■ TASK BRIEF
Below are the entries; return exactly the line with "bufs=4)) for _ in chs]" and every later line, without anything else.

■ DATA PROVIDED
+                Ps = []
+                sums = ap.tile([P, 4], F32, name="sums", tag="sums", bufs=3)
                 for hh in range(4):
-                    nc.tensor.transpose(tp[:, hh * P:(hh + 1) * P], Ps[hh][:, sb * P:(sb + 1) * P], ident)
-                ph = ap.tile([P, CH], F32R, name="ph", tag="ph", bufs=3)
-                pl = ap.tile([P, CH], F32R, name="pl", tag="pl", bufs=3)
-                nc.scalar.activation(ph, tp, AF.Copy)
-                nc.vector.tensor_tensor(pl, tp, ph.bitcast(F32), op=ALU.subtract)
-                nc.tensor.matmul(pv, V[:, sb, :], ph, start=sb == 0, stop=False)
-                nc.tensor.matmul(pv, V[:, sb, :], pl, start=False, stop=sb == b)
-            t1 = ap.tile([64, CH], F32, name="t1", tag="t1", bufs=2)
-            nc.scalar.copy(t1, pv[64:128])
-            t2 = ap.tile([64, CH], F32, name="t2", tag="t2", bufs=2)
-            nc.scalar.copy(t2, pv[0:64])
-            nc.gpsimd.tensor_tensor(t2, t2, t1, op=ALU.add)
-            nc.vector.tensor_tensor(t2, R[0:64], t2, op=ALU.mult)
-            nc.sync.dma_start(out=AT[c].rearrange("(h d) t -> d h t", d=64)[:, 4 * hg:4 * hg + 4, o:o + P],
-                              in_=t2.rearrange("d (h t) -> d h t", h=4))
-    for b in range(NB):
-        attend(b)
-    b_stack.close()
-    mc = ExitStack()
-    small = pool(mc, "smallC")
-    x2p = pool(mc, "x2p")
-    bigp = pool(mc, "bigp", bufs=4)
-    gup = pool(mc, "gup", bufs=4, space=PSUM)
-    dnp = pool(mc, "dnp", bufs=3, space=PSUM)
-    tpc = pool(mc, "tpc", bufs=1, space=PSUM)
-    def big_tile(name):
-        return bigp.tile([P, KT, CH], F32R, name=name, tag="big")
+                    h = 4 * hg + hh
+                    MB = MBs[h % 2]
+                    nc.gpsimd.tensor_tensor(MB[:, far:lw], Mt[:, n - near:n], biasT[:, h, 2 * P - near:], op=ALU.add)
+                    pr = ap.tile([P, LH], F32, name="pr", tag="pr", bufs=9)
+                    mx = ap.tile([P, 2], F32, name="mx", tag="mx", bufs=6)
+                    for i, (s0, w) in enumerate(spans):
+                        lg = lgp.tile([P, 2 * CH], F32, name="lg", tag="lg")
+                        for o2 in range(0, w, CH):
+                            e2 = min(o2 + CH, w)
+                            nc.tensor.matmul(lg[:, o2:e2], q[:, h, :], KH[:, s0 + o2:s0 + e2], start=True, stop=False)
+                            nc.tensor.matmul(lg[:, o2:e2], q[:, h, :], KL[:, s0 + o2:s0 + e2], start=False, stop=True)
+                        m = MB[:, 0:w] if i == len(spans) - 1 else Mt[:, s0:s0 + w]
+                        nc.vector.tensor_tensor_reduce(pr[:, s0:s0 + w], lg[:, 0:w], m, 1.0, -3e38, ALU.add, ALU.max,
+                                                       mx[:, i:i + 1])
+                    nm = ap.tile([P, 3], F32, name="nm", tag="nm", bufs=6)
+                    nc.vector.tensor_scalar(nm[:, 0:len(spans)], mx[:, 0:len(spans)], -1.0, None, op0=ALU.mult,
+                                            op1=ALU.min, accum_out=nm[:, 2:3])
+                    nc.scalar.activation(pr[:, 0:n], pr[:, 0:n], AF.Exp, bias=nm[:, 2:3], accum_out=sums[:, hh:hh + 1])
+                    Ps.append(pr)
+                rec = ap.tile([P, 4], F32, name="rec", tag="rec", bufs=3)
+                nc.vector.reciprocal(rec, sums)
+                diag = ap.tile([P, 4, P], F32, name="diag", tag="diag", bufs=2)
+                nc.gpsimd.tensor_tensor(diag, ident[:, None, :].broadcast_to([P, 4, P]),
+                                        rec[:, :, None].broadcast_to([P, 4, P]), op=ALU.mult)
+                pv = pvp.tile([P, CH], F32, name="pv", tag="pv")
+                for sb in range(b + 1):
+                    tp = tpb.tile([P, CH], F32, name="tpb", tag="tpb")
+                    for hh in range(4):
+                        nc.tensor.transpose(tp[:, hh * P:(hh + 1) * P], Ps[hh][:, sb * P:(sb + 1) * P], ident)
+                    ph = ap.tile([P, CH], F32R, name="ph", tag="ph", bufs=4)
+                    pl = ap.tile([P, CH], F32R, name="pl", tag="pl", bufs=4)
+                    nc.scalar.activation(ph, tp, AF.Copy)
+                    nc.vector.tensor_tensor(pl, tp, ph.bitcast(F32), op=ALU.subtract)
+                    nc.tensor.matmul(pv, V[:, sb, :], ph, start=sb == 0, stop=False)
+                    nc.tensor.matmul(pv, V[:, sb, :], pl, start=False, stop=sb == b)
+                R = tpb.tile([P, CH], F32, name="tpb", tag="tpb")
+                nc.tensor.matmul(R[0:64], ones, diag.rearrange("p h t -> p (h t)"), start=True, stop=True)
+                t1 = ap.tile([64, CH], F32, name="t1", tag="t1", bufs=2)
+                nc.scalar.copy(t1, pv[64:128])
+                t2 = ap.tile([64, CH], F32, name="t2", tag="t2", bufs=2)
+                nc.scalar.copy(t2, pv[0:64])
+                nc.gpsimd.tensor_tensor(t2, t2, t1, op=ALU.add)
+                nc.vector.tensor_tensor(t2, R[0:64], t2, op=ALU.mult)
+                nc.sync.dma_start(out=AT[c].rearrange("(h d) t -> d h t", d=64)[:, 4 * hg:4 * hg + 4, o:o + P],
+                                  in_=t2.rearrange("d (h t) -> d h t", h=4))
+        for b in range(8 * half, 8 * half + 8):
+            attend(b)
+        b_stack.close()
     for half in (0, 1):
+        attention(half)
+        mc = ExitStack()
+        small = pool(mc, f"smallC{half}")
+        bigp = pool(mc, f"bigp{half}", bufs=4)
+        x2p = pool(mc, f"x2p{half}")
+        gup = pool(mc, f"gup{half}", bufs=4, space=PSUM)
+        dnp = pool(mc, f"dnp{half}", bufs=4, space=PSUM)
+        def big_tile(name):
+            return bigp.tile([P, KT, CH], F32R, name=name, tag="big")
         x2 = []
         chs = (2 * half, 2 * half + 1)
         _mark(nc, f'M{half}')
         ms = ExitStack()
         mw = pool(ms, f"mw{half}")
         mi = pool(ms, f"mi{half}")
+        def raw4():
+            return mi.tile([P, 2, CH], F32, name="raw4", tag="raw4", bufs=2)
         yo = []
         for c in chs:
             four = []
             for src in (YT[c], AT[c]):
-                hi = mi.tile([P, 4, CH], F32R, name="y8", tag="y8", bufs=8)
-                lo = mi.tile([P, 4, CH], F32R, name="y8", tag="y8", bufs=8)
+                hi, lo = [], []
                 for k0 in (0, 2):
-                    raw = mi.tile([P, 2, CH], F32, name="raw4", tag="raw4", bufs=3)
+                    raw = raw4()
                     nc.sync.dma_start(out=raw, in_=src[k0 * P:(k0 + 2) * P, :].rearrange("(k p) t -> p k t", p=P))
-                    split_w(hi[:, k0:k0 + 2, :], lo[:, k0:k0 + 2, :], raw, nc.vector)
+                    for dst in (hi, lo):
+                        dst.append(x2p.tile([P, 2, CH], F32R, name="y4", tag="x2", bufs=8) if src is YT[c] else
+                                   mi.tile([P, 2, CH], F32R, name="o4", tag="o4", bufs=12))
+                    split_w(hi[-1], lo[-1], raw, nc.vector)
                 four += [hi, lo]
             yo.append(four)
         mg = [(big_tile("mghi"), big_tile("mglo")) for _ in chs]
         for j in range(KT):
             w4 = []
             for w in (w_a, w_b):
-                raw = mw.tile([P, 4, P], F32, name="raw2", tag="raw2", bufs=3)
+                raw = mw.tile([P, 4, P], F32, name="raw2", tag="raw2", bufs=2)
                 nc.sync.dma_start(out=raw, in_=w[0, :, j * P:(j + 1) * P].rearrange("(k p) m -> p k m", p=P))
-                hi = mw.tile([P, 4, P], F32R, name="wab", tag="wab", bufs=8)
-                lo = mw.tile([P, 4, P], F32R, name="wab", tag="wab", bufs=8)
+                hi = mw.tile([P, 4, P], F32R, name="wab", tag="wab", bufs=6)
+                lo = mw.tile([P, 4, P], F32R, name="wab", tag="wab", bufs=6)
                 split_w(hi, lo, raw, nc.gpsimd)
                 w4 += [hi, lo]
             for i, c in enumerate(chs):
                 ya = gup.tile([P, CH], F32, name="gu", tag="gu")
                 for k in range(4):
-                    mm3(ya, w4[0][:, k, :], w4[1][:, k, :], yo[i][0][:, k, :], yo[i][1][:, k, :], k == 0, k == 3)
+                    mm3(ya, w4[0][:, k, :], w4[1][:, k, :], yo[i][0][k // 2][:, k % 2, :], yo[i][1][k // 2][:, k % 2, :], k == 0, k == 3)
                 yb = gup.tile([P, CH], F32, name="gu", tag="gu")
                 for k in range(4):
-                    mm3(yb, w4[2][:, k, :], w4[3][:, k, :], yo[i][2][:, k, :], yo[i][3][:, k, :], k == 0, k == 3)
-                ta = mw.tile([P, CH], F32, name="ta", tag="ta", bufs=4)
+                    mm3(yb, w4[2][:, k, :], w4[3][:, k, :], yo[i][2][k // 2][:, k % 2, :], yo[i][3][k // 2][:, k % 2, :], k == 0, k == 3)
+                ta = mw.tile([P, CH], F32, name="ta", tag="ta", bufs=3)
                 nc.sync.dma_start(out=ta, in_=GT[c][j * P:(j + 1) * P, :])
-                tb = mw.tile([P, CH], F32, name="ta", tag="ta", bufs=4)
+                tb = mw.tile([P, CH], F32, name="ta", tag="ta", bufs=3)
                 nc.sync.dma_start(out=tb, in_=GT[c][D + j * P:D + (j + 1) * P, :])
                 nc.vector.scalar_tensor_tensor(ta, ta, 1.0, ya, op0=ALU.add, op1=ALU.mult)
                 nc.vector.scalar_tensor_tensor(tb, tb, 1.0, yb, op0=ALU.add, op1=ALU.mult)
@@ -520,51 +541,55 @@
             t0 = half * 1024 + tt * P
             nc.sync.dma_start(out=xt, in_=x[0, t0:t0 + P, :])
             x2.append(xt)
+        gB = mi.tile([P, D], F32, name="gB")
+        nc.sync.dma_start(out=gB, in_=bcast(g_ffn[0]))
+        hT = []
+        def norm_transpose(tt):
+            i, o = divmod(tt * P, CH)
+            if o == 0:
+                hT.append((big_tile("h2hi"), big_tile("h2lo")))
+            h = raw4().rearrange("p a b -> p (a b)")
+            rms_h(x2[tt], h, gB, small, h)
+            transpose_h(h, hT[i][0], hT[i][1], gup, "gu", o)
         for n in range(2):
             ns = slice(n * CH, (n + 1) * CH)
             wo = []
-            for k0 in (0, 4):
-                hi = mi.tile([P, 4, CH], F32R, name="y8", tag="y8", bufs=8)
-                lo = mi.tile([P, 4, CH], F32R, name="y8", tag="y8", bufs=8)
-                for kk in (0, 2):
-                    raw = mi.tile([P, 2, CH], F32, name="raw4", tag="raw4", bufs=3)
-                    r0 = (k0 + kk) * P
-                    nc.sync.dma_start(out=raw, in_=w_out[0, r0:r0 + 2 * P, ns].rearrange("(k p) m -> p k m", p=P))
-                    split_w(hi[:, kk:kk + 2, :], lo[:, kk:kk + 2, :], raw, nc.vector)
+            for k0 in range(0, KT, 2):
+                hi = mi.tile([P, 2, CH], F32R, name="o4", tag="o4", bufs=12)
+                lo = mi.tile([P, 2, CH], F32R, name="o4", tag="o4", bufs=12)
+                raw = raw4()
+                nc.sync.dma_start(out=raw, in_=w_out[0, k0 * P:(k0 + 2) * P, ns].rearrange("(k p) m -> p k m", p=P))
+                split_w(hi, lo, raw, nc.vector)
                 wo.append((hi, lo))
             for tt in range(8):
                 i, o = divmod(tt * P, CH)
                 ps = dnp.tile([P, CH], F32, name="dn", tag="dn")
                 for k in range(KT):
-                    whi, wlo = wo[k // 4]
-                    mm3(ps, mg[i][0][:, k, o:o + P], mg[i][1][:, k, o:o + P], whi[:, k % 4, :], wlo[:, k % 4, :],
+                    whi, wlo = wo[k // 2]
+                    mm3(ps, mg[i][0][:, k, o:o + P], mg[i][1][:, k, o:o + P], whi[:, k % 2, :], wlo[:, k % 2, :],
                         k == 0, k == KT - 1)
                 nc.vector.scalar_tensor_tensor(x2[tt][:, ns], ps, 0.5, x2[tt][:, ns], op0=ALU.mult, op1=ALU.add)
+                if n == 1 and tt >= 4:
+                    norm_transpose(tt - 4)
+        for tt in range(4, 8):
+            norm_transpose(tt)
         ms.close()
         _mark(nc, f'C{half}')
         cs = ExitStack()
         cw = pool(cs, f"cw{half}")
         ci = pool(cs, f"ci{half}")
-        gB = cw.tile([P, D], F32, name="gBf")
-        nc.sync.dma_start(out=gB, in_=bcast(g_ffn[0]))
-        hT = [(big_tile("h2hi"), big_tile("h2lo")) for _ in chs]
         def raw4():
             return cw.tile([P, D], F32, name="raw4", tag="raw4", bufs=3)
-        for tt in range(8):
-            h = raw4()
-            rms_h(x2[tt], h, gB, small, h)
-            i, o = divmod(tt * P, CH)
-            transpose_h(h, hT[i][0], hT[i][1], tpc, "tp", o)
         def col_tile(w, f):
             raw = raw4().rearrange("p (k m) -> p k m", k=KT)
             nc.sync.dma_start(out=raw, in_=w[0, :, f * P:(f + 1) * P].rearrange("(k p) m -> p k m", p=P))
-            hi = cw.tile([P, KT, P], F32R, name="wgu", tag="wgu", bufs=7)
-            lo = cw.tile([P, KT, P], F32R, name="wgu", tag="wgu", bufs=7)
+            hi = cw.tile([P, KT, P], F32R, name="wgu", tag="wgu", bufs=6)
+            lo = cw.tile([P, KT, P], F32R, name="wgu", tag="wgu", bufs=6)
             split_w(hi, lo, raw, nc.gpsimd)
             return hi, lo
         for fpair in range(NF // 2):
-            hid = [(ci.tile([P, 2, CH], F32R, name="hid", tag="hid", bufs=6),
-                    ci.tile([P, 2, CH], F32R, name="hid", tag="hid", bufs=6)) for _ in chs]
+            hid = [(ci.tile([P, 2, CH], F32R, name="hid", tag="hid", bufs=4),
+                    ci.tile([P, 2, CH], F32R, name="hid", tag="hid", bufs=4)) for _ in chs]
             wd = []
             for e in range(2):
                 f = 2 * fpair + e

■ RESPONSE AREA
+                    ci.tile([P, 2, CH], F32R, name="hid", tag="hid", bufs=4)) for _ in chs]
             wd = []
             for e in range(2):
                 f = 2 * fpair + e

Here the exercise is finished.